-------- PROVIDED MATERIAL --------

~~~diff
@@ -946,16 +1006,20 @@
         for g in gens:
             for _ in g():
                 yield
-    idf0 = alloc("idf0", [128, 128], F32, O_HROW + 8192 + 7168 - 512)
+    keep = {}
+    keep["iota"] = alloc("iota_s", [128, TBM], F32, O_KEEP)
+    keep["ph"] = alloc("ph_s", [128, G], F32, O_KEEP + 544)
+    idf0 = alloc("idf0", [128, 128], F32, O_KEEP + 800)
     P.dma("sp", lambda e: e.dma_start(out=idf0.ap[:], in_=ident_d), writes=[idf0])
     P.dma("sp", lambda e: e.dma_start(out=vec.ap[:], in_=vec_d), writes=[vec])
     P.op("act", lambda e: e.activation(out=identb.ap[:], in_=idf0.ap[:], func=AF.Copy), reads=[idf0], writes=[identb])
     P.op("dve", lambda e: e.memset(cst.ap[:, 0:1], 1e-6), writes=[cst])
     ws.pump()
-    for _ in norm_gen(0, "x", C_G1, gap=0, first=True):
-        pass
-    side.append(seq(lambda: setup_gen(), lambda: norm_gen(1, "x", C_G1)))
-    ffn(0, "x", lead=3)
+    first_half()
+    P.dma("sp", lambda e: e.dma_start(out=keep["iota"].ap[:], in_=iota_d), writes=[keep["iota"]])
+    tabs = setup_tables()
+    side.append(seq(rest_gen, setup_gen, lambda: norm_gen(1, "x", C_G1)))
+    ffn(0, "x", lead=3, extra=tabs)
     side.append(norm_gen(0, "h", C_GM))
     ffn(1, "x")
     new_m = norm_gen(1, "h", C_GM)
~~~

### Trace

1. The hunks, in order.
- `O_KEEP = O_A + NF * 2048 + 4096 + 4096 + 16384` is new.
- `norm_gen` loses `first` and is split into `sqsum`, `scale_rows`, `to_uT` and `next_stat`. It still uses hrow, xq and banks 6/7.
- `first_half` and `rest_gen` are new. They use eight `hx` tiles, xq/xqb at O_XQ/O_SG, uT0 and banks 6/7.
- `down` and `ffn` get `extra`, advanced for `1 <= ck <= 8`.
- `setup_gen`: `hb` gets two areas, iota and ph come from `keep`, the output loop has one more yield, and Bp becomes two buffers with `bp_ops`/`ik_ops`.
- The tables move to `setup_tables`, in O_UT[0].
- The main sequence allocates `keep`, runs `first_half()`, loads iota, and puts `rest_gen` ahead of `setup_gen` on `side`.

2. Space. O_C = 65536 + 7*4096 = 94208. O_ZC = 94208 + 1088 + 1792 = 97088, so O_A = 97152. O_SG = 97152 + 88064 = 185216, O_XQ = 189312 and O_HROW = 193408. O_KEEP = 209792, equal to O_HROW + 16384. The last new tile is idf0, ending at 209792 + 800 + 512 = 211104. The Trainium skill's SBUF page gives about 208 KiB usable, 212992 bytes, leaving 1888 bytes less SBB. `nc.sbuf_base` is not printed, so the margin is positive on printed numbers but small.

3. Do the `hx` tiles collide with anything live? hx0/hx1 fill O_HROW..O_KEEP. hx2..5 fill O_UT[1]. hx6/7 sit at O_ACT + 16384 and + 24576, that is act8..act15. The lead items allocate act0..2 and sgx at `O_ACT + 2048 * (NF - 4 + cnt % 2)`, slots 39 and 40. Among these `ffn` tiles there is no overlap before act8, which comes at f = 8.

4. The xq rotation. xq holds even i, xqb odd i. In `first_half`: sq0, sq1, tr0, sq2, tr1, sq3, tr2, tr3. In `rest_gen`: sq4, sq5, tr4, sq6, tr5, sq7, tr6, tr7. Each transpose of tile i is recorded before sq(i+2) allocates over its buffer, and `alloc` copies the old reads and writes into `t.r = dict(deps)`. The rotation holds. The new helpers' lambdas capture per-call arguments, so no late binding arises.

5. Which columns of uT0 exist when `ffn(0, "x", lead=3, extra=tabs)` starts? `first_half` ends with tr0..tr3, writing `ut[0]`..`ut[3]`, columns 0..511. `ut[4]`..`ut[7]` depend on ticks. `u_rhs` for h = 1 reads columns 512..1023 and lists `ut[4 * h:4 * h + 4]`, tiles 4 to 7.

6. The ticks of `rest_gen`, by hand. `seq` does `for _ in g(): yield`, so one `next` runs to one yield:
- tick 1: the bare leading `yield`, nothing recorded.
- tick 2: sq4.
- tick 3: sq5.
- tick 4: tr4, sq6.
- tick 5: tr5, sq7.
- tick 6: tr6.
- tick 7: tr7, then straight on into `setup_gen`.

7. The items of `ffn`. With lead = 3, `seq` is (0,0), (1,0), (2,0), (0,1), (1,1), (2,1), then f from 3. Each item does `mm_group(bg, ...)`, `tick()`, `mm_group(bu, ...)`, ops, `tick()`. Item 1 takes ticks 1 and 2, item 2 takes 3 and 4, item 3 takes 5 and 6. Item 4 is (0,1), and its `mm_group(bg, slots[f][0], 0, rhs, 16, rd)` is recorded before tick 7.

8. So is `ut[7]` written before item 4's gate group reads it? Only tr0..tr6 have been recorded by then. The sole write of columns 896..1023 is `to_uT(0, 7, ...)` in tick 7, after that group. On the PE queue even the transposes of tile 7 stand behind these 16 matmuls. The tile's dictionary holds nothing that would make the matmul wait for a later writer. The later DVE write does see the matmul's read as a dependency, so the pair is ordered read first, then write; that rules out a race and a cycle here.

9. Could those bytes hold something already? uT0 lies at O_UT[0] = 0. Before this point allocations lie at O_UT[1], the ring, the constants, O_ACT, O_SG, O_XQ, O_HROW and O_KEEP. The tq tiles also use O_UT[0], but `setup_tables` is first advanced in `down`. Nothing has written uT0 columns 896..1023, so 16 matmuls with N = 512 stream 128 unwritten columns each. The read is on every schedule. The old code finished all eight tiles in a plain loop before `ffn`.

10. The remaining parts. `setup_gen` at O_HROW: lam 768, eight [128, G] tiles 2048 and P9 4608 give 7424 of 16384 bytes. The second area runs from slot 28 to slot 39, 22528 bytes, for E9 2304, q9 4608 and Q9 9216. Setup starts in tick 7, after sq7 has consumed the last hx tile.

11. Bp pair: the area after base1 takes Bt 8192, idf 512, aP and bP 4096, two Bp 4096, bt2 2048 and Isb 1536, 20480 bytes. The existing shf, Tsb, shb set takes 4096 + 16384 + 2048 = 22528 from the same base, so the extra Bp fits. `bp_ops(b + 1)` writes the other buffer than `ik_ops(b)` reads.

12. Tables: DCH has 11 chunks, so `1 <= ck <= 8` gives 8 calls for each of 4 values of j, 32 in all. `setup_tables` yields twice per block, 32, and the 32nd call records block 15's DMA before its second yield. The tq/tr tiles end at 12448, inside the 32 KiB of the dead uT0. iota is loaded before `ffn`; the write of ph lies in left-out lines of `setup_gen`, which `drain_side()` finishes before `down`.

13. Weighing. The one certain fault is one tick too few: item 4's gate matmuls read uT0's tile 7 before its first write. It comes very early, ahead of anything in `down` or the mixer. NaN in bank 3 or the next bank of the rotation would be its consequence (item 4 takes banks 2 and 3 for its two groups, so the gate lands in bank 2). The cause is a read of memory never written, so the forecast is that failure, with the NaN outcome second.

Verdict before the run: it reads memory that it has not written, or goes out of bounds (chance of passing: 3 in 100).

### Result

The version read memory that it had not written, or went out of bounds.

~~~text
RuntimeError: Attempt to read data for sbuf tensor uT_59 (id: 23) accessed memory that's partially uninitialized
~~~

--------

**PROBLEM REQUIREMENTS:** Nothing in the data may be left out. Copy all of it exactly.

**ANSWER SPACE:**
~~~diff
@@ -946,16 +1006,20 @@
         for g in gens:
             for _ in g():
                 yield
-    idf0 = alloc("idf0", [128, 128], F32, O_HROW + 8192 + 7168 - 512)
+    keep = {}
+    keep["iota"] = alloc("iota_s", [128, TBM], F32, O_KEEP)
+    keep["ph"] = alloc("ph_s", [128, G], F32, O_KEEP + 544)
+    idf0 = alloc("idf0", [128, 128], F32, O_KEEP + 800)
     P.dma("sp", lambda e: e.dma_start(out=idf0.ap[:], in_=ident_d), writes=[idf0])
     P.dma("sp", lambda e: e.dma_start(out=vec.ap[:], in_=vec_d), writes=[vec])
     P.op("act", lambda e: e.activation(out=identb.ap[:], in_=idf0.ap[:], func=AF.Copy), reads=[idf0], writes=[identb])
     P.op("dve", lambda e: e.memset(cst.ap[:, 0:1], 1e-6), writes=[cst])
     ws.pump()
-    for _ in norm_gen(0, "x", C_G1, gap=0, first=True):
-        pass
-    side.append(seq(lambda: setup_gen(), lambda: norm_gen(1, "x", C_G1)))
-    ffn(0, "x", lead=3)
+    first_half()
+    P.dma("sp", lambda e: e.dma_start(out=keep["iota"].ap[:], in_=iota_d), writes=[keep["iota"]])
+    tabs = setup_tables()
+    side.append(seq(rest_gen, setup_gen, lambda: norm_gen(1, "x", C_G1)))
+    ffn(0, "x", lead=3, extra=tabs)
     side.append(norm_gen(0, "h", C_GM))
     ffn(1, "x")
     new_m = norm_gen(1, "h", C_GM)
~~~

### Trace

1. The hunks, in order.
- `O_KEEP = O_A + NF * 2048 + 4096 + 4096 + 16384` is new.
- `norm_gen` loses `first` and is split into `sqsum`, `scale_rows`, `to_uT` and `next_stat`. It still uses hrow, xq and banks 6/7.
- `first_half` and `rest_gen` are new. They use eight `hx` tiles, xq/xqb at O_XQ/O_SG, uT0 and banks 6/7.
- `down` and `ffn` get `extra`, advanced for `1 <= ck <= 8`.
- `setup_gen`: `hb` gets two areas, iota and ph come from `keep`, the output loop has one more yield, and Bp becomes two buffers with `bp_ops`/`ik_ops`.
- The tables move to `setup_tables`, in O_UT[0].
- The main sequence allocates `keep`, runs `first_half()`, loads iota, and puts `rest_gen` ahead of `setup_gen` on `side`.

2. Space. O_C = 65536 + 7*4096 = 94208. O_ZC = 94208 + 1088 + 1792 = 97088, so O_A = 97152. O_SG = 97152 + 88064 = 185216, O_XQ = 189312 and O_HROW = 193408. O_KEEP = 209792, equal to O_HROW + 16384. The last new tile is idf0, ending at 209792 + 800 + 512 = 211104. The Trainium skill's SBUF page gives about 208 KiB usable, 212992 bytes, leaving 1888 bytes less SBB. `nc.sbuf_base` is not printed, so the margin is positive on printed numbers but small.

3. Do the `hx` tiles collide with anything live? hx0/hx1 fill O_HROW..O_KEEP. hx2..5 fill O_UT[1]. hx6/7 sit at O_ACT + 16384 and + 24576, that is act8..act15. The lead items allocate act0..2 and sgx at `O_ACT + 2048 * (NF - 4 + cnt % 2)`, slots 39 and 40. Among these `ffn` tiles there is no overlap before act8, which comes at f = 8.

4. The xq rotation. xq holds even i, xqb odd i. In `first_half`: sq0, sq1, tr0, sq2, tr1, sq3, tr2, tr3. In `rest_gen`: sq4, sq5, tr4, sq6, tr5, sq7, tr6, tr7. Each transpose of tile i is recorded before sq(i+2) allocates over its buffer, and `alloc` copies the old reads and writes into `t.r = dict(deps)`. The rotation holds. The new helpers' lambdas capture per-call arguments, so no late binding arises.

5. Which columns of uT0 exist when `ffn(0, "x", lead=3, extra=tabs)` starts? `first_half` ends with tr0..tr3, writing `ut[0]`..`ut[3]`, columns 0..511. `ut[4]`..`ut[7]` depend on ticks. `u_rhs` for h = 1 reads columns 512..1023 and lists `ut[4 * h:4 * h + 4]`, tiles 4 to 7.

6. The ticks of `rest_gen`, by hand. `seq` does `for _ in g(): yield`, so one `next` runs to one yield:
- tick 1: the bare leading `yield`, nothing recorded.
- tick 2: sq4.
- tick 3: sq5.
- tick 4: tr4, sq6.
- tick 5: tr5, sq7.
- tick 6: tr6.
- tick 7: tr7, then straight on into `setup_gen`.

7. The items of `ffn`. With lead = 3, `seq` is (0,0), (1,0), (2,0), (0,1), (1,1), (2,1), then f from 3. Each item does `mm_group(bg, ...)`, `tick()`, `mm_group(bu, ...)`, ops, `tick()`. Item 1 takes ticks 1 and 2, item 2 takes 3 and 4, item 3 takes 5 and 6. Item 4 is (0,1), and its `mm_group(bg, slots[f][0], 0, rhs, 16, rd)` is recorded before tick 7.

8. So is `ut[7]` written before item 4's gate group reads it? Only tr0..tr6 have been recorded by then. The sole write of columns 896..1023 is `to_uT(0, 7, ...)` in tick 7, after that group. On the PE queue even the transposes of tile 7 stand behind these 16 matmuls. The tile's dictionary holds nothing that would make the matmul wait for a later writer. The later DVE write does see the matmul's read as a dependency, so the pair is ordered read first, then write; that rules out a race and a cycle here.

9. Could those bytes hold something already? uT0 lies at O_UT[0] = 0. Before this point allocations lie at O_UT[1], the ring, the constants, O_ACT, O_SG, O_XQ, O_HROW and O_KEEP. The tq tiles also use O_UT[0], but `setup_tables` is first advanced in `down`. Nothing has written uT0 columns 896..1023, so 16 matmuls with N = 512 stream 128 unwritten columns each. The read is on every schedule. The old code finished all eight tiles in a plain loop before `ffn`.

10. The remaining parts. `setup_gen` at O_HROW: lam 768, eight [128, G] tiles 2048 and P9 4608 give 7424 of 16384 bytes. The second area runs from slot 28 to slot 39, 22528 bytes, for E9 2304, q9 4608 and Q9 9216. Setup starts in tick 7, after sq7 has consumed the last hx tile.

11. Bp pair: the area after base1 takes Bt 8192, idf 512, aP and bP 4096, two Bp 4096, bt2 2048 and Isb 1536, 20480 bytes. The existing shf, Tsb, shb set takes 4096 + 16384 + 2048 = 22528 from the same base, so the extra Bp fits. `bp_ops(b + 1)` writes the other buffer than `ik_ops(b)` reads.

12. Tables: DCH has 11 chunks, so `1 <= ck <= 8` gives 8 calls for each of 4 values of j, 32 in all. `setup_tables` yields twice per block, 32, and the 32nd call records block 15's DMA before its second yield. The tq/tr tiles end at 12448, inside the 32 KiB of the dead uT0. iota is loaded before `ffn`; the write of ph lies in left-out lines of `setup_gen`, which `drain_side()` finishes before `down`.

13. Weighing. The one certain fault is one tick too few: item 4's gate matmuls read uT0's tile 7 before its first write. It comes very early, ahead of anything in `down` or the mixer. NaN in bank 3 or the next bank of the rotation would be its consequence (item 4 takes banks 2 and 3 for its two groups, so the gate lands in bank 2). The cause is a read of memory never written, so the forecast is that failure, with the NaN outcome second.

Verdict before the run: it reads memory that it has not written, or goes out of bounds (chance of passing: 3 in 100).

### Result

The version read memory that it had not written, or went out of bounds.

~~~text
RuntimeError: Attempt to read data for sbuf tensor uT_59 (id: 23) accessed memory that's partially uninitialized
~~~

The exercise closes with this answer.